[Supplied material]

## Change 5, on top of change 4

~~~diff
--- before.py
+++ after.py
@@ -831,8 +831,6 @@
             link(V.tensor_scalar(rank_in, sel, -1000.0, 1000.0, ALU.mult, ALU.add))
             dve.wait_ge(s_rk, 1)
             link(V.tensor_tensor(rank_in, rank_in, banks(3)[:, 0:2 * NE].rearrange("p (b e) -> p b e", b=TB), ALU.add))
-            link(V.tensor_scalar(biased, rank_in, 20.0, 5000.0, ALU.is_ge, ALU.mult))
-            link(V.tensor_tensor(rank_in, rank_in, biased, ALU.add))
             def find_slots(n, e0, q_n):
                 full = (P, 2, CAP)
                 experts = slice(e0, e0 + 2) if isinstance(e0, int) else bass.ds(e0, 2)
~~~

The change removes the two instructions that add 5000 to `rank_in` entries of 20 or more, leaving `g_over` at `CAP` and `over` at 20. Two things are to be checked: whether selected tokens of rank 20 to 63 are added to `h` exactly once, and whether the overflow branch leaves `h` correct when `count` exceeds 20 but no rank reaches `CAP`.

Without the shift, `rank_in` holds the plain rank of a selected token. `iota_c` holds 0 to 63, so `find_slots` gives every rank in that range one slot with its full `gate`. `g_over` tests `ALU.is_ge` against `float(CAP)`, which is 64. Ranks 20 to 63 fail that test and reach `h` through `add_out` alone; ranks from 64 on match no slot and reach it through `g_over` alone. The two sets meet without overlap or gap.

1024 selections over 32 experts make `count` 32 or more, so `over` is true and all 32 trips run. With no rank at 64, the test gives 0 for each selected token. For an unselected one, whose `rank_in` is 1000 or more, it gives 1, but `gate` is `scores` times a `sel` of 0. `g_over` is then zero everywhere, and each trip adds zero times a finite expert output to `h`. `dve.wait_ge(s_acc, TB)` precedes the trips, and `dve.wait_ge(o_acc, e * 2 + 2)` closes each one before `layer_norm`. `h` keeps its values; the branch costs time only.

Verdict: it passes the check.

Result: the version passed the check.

[/Supplied material]
[Supplied material]

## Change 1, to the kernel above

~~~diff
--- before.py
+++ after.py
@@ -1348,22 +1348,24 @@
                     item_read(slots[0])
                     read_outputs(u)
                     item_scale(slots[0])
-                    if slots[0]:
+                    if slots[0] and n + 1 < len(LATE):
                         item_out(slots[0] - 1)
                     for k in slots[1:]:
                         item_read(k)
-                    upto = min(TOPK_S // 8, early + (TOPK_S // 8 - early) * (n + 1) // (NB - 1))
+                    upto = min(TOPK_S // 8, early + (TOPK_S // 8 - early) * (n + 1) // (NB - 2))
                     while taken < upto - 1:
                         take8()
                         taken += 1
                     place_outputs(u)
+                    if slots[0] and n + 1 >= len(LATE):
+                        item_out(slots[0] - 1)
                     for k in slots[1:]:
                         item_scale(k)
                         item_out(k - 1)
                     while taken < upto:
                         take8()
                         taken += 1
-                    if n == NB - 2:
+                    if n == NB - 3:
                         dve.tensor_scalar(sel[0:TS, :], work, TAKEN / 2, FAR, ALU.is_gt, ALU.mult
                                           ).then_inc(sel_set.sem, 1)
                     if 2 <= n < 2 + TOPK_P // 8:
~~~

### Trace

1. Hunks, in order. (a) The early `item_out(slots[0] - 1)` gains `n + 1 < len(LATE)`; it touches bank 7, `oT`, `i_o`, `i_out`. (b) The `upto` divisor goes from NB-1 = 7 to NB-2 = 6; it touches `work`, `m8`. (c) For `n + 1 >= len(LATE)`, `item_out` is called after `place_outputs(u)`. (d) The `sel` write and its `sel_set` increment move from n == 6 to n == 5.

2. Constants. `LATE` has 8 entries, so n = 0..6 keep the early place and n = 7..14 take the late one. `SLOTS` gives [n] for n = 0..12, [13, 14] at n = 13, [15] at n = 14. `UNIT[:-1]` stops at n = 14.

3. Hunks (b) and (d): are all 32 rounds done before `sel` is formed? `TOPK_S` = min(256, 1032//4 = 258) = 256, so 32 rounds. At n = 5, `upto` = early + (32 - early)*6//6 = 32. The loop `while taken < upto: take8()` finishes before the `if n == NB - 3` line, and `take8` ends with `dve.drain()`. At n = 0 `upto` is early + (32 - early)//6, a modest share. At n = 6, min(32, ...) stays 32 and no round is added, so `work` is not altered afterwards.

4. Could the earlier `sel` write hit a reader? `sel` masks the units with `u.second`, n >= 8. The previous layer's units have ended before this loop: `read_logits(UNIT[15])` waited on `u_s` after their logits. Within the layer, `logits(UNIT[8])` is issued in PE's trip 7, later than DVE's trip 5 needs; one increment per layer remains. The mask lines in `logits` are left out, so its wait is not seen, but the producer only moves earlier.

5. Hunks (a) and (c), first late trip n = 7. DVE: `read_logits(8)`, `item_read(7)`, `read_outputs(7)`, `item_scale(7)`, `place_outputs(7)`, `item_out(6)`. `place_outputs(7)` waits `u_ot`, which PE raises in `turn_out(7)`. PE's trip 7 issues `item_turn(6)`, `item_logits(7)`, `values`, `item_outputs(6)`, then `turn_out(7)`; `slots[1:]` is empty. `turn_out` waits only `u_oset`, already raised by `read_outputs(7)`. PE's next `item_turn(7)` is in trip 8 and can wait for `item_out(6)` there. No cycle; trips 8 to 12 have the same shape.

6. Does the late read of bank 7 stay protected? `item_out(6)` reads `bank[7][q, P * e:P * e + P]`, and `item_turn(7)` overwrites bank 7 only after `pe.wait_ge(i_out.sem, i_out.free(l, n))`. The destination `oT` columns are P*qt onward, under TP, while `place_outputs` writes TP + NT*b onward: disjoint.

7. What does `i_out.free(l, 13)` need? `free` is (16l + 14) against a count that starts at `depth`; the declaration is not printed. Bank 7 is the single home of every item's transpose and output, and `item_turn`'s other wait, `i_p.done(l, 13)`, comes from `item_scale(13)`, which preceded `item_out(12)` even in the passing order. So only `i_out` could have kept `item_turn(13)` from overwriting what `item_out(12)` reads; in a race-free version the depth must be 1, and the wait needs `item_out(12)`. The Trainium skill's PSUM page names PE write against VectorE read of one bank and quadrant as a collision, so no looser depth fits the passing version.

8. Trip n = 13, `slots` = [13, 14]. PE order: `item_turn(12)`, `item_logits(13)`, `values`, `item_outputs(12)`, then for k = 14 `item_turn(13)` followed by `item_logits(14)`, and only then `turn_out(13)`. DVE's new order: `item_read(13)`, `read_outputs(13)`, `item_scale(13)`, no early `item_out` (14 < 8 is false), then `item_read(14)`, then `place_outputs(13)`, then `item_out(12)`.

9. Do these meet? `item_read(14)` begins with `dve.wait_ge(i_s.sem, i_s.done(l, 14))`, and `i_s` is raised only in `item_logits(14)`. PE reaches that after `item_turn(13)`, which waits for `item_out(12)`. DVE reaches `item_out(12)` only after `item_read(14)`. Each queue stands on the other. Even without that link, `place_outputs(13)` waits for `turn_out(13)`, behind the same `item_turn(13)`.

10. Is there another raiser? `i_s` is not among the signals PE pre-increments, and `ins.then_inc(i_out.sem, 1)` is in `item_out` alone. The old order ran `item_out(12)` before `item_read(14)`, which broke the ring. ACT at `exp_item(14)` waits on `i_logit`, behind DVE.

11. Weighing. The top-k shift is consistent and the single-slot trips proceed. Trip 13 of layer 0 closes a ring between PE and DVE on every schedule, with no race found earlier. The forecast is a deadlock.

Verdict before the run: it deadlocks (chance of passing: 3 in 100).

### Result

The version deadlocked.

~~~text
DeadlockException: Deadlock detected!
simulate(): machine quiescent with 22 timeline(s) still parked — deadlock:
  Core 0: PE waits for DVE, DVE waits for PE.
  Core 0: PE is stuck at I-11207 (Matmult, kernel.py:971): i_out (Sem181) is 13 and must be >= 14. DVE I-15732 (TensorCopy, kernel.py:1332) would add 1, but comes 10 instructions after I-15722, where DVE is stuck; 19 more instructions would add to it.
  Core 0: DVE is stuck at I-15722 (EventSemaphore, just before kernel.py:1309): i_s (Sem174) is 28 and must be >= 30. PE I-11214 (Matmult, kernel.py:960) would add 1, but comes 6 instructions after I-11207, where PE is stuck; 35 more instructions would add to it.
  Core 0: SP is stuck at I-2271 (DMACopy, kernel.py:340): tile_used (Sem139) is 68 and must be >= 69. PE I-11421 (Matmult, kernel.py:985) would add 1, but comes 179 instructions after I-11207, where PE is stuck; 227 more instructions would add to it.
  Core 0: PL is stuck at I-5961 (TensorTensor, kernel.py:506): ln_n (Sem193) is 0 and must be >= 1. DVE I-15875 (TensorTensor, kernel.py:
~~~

[/Supplied material]

* Task directions: For the listing above, state how many lines hold the string "Result", giving the number alone.

* Response to this task: 2